Work to complete :: Your job with the data below is to output exactly the lines from the one holding "layer | from |" down to the one holding "kernel, against that one |", both included, and no others.

Data listing ::
★ ★ ★

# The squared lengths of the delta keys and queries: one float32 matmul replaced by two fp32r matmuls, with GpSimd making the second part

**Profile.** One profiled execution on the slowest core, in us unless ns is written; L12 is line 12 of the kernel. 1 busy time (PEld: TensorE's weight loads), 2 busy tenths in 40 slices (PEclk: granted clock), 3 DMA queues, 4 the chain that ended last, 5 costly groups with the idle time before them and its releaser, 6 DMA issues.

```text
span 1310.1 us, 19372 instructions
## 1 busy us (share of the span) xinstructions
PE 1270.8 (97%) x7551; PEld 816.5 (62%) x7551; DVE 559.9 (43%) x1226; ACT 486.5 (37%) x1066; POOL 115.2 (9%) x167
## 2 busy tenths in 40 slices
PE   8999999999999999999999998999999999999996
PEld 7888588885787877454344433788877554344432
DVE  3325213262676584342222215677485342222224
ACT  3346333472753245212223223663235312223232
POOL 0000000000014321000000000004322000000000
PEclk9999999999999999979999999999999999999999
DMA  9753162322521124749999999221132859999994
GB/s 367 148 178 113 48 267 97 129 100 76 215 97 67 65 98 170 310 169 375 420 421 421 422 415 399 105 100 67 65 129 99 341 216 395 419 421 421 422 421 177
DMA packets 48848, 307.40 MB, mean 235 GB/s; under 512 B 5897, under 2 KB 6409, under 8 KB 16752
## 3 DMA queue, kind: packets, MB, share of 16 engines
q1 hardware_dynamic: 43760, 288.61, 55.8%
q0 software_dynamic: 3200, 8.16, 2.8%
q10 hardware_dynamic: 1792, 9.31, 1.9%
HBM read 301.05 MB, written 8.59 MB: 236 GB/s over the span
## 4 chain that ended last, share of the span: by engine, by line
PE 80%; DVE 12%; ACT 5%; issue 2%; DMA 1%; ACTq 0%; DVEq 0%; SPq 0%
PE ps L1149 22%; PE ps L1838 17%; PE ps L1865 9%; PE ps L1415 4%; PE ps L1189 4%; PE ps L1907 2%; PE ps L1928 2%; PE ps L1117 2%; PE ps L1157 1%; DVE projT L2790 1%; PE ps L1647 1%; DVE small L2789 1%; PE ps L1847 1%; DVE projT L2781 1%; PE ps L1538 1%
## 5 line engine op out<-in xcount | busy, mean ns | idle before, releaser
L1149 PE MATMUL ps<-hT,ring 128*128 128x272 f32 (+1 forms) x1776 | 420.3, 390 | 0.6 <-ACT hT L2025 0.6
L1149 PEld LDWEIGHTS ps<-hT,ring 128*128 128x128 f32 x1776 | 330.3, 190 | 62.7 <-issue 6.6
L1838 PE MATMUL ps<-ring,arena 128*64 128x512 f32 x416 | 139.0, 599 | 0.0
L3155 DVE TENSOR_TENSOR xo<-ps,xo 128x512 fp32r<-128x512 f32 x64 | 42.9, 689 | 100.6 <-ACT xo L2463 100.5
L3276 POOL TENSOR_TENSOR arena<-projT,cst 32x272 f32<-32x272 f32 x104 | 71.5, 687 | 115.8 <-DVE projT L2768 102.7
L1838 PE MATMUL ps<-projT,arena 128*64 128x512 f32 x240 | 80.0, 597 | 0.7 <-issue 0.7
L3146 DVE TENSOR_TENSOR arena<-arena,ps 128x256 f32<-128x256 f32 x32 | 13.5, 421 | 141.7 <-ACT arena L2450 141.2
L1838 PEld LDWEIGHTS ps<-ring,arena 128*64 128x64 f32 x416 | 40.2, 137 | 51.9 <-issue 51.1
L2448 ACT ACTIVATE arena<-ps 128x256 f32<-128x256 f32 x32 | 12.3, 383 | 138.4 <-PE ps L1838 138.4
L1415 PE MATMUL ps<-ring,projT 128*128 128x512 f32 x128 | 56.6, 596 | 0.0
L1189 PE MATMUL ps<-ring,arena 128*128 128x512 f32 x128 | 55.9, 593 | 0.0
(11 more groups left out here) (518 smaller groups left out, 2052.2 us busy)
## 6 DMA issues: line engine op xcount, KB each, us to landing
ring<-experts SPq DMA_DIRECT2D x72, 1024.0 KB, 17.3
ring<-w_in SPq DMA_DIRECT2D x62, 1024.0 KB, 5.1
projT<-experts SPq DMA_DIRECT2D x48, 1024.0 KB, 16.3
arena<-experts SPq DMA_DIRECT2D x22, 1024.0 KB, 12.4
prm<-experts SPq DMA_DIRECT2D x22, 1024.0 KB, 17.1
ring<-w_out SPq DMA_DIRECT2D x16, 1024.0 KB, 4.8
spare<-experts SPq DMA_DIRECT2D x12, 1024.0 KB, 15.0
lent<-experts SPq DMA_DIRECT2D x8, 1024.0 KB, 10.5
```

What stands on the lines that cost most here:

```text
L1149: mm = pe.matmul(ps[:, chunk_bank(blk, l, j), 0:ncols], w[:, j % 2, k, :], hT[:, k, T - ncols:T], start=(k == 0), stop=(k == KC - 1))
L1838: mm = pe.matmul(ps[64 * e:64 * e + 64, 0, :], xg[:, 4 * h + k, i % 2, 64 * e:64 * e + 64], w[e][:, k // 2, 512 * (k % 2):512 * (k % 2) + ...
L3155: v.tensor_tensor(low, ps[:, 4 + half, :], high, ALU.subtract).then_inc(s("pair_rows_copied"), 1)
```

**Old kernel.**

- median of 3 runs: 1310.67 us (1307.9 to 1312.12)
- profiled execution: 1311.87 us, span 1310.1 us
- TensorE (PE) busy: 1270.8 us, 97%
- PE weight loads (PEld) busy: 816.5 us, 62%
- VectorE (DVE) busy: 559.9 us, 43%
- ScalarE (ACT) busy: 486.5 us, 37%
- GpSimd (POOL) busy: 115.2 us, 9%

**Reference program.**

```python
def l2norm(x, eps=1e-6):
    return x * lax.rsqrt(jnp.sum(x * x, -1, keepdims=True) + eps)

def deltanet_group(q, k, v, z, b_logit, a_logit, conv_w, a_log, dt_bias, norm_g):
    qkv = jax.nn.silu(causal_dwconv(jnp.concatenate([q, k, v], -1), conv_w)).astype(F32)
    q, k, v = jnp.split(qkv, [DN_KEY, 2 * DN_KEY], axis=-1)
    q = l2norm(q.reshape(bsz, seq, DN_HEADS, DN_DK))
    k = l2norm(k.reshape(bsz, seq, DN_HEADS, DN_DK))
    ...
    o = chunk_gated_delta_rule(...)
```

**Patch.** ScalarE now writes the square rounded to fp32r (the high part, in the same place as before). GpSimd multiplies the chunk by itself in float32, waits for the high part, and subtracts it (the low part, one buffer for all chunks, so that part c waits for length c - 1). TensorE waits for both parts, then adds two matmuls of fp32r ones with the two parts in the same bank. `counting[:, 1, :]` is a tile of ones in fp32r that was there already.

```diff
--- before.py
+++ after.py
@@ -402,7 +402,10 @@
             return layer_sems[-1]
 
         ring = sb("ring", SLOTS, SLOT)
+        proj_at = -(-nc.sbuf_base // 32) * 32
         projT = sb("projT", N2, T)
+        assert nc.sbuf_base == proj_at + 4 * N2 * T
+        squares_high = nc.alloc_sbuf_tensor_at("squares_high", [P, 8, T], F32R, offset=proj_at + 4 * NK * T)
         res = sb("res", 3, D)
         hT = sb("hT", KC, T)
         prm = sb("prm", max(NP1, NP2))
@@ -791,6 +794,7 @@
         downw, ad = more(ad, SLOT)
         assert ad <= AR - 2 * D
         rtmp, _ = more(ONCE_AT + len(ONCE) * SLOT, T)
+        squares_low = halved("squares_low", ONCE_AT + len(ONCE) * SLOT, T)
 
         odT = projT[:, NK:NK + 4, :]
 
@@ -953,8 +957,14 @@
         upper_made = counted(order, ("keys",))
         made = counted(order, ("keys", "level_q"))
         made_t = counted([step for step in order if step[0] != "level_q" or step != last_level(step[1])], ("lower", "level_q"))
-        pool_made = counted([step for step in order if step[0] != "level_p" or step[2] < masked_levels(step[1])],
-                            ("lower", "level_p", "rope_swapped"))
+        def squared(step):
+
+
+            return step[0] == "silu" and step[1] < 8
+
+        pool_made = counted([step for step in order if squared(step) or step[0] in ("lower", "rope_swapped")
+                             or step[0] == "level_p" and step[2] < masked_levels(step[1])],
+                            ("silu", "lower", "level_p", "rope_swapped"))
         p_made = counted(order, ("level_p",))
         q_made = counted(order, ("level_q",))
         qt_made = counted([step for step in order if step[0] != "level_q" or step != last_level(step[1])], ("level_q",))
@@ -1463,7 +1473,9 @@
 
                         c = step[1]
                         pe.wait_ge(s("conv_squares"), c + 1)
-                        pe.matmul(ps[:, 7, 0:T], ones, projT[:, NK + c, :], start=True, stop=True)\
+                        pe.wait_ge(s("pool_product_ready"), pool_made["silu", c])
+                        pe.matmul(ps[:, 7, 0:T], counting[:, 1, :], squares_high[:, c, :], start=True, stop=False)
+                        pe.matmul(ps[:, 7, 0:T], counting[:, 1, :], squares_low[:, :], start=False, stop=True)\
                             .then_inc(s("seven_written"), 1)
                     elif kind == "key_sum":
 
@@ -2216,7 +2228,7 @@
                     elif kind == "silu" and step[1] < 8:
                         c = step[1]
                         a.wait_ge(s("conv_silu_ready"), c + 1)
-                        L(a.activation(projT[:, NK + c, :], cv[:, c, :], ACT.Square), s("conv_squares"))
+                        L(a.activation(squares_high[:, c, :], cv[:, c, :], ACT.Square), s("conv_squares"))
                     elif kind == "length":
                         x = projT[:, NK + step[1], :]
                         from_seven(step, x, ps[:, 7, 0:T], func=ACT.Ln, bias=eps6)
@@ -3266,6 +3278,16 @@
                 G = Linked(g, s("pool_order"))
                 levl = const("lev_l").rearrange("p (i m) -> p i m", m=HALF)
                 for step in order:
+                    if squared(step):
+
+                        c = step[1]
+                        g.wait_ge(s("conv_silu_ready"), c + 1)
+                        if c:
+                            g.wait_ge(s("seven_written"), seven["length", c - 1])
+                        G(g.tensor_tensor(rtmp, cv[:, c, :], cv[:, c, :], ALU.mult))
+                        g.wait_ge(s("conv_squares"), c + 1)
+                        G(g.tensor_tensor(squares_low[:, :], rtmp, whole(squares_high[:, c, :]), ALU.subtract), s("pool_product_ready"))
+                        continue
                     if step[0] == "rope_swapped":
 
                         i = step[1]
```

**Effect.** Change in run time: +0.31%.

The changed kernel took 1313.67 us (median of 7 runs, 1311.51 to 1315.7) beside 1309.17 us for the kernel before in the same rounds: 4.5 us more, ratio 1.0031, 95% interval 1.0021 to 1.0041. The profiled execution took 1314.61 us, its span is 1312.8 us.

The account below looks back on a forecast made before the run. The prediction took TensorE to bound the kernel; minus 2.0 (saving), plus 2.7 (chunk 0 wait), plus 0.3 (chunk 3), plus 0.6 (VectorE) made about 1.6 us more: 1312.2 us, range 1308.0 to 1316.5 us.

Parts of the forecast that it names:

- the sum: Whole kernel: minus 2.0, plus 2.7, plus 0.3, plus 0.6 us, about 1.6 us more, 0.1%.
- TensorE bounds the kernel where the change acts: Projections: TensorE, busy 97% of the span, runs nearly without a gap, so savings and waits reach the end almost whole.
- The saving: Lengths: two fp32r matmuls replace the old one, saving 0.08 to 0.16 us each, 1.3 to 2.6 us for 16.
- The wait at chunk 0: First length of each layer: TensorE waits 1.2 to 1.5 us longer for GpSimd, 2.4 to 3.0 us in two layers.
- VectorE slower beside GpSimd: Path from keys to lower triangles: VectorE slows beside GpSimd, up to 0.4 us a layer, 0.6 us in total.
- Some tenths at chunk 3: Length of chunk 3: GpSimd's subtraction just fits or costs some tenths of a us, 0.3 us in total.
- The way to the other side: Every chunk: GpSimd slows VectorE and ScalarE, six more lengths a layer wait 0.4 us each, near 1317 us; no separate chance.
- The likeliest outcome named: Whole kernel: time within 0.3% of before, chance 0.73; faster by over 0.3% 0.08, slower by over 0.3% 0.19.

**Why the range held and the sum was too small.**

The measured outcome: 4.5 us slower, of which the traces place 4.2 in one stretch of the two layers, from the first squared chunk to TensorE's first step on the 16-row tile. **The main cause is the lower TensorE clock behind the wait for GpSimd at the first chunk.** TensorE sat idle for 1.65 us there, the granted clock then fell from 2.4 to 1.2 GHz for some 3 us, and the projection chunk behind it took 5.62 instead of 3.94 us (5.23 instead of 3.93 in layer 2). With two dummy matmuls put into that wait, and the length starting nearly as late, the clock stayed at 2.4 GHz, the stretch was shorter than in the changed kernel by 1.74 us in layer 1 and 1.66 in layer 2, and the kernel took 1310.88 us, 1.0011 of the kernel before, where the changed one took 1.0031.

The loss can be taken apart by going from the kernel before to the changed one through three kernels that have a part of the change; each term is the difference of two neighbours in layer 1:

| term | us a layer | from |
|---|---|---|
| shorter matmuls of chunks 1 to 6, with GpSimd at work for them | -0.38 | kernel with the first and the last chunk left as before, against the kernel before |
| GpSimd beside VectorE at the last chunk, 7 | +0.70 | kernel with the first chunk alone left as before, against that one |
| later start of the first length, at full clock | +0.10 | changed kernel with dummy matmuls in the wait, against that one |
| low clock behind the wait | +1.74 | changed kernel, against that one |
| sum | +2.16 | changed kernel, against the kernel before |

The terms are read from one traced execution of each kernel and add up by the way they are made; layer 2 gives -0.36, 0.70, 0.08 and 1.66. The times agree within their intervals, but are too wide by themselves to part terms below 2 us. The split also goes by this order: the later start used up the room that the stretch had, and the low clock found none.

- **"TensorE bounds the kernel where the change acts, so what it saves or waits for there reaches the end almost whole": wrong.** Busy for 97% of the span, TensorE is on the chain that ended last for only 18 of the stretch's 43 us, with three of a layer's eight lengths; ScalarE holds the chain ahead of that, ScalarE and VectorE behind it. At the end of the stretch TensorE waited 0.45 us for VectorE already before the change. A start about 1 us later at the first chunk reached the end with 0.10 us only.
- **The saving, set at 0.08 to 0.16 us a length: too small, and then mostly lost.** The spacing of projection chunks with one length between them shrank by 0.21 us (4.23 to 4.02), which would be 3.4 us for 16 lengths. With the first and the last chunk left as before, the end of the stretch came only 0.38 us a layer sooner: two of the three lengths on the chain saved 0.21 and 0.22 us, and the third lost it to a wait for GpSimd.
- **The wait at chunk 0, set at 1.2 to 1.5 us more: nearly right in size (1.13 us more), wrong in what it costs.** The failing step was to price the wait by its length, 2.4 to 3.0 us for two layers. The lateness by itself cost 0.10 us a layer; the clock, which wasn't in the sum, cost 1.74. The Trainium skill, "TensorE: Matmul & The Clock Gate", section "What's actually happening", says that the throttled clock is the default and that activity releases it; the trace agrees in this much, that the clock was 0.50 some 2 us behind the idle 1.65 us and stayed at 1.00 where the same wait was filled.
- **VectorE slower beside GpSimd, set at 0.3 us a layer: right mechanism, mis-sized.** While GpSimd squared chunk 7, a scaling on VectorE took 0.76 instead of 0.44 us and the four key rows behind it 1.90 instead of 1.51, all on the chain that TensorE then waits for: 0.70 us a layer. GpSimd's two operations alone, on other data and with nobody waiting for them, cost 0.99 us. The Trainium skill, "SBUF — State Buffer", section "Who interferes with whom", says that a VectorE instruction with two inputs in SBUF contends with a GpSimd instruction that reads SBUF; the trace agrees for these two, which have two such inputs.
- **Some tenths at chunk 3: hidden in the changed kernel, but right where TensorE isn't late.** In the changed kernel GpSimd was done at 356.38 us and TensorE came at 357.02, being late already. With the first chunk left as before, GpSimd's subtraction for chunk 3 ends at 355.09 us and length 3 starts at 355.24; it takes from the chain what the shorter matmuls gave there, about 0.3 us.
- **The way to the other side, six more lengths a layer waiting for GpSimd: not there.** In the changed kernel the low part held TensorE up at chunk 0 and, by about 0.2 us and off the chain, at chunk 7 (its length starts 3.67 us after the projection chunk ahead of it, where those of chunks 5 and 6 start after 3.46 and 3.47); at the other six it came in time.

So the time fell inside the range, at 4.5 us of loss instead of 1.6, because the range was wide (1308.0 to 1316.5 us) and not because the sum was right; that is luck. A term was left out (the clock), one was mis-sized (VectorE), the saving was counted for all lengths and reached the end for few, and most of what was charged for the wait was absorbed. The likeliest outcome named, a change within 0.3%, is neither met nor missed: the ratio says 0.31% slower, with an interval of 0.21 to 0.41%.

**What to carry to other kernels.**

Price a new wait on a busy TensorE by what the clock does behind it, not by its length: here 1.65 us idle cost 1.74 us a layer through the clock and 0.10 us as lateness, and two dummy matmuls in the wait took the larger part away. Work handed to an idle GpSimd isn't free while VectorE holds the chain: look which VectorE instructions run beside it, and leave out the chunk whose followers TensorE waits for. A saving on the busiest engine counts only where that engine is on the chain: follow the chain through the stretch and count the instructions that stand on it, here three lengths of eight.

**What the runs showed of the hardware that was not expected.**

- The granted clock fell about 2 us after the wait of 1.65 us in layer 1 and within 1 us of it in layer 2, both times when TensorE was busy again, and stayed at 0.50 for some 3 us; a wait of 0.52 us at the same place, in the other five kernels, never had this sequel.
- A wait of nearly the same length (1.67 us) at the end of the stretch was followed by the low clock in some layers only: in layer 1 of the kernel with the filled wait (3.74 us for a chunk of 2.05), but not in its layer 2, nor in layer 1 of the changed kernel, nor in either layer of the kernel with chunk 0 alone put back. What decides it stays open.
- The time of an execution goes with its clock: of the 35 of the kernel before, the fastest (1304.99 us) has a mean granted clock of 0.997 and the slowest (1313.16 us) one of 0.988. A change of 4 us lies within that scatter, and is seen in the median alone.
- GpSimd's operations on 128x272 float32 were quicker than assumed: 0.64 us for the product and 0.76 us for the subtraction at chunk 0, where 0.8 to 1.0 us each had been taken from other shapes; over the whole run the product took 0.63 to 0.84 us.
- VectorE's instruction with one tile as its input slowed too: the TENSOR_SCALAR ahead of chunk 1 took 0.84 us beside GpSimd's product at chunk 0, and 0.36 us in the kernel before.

★ ★ ★

Final answer ::
| term | us a layer | from |
|---|---|---|
| shorter matmuls of chunks 1 to 6, with GpSimd at work for them | -0.38 | kernel with the first and the last chunk left as before, against the kernel before |
| GpSimd beside VectorE at the last chunk, 7 | +0.70 | kernel with the first chunk alone left as before, against that one |
| later start of the first length, at full clock | +0.10 | changed kernel with dummy matmuls in the wait, against that one |
| low clock behind the wait | +1.74 | changed kernel, against that one |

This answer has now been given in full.